Could you report every line from the entries that includes the word "RING"?

*** DATA RECORDS Section Begins ***

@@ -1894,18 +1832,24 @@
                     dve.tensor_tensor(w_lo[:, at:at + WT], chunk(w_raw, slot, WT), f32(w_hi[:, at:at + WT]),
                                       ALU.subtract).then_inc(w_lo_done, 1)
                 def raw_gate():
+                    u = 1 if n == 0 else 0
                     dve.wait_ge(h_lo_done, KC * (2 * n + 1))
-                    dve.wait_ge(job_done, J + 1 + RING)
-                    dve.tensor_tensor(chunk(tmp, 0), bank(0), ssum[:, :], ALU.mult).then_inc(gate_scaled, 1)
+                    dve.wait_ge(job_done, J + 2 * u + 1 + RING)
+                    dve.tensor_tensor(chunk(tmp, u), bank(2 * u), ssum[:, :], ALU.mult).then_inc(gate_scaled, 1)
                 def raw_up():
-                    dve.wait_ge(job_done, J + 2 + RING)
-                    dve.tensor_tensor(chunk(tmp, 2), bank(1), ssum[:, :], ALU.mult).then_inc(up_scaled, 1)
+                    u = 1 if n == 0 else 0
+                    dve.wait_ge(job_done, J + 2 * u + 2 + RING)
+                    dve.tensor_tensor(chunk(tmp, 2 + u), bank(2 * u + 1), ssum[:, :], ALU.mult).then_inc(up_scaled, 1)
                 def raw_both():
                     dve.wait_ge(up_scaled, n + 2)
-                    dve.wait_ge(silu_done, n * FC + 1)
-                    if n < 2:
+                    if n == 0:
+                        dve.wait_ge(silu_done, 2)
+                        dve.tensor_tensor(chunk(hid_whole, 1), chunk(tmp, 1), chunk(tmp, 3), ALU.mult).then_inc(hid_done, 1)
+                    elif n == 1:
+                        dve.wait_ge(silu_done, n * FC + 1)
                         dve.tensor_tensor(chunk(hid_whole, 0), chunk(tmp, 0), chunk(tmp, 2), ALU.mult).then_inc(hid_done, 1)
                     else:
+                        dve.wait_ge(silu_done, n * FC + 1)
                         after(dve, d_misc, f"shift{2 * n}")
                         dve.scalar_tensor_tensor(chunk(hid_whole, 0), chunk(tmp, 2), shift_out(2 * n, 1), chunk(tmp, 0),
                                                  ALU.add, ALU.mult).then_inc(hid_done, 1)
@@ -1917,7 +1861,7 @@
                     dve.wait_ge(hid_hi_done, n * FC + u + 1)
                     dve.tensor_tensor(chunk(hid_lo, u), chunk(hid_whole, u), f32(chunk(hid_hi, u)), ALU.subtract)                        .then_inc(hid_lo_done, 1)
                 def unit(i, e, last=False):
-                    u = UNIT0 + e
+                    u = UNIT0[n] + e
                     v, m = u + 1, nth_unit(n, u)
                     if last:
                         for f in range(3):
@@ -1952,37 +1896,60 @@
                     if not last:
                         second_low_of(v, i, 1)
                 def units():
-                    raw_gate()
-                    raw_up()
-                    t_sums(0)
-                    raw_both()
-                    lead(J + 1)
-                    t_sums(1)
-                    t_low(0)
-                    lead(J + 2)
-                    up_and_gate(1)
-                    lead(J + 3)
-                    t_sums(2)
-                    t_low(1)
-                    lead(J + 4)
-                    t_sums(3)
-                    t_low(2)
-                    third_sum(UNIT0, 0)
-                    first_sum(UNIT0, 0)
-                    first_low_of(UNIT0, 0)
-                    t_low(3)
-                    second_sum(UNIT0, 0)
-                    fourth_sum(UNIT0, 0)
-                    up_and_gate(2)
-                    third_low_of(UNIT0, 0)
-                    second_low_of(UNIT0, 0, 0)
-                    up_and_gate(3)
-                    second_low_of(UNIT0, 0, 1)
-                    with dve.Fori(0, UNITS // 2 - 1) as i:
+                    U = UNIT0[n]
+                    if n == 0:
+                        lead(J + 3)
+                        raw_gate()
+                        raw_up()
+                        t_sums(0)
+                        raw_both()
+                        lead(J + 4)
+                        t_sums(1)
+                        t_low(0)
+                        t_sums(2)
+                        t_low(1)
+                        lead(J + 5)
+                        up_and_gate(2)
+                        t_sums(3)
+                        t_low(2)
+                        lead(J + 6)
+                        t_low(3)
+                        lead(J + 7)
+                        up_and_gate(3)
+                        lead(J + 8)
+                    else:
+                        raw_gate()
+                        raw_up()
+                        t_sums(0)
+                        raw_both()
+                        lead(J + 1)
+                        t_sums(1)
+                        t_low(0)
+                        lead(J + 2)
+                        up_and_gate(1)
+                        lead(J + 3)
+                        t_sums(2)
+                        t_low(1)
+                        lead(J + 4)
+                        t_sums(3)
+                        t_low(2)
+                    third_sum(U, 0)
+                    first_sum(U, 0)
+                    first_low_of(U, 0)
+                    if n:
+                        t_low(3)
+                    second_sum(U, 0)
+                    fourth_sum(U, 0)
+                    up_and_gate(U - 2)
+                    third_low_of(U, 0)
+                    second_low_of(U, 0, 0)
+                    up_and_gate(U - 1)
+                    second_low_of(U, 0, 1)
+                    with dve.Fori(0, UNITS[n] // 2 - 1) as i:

*** DATA RECORDS Section Ends ***

WRITTEN ANSWER
-                    dve.wait_ge(job_done, J + 1 + RING)
+                    dve.wait_ge(job_done, J + 2 * u + 1 + RING)
-                    dve.wait_ge(job_done, J + 2 + RING)
+                    dve.wait_ge(job_done, J + 2 * u + 2 + RING)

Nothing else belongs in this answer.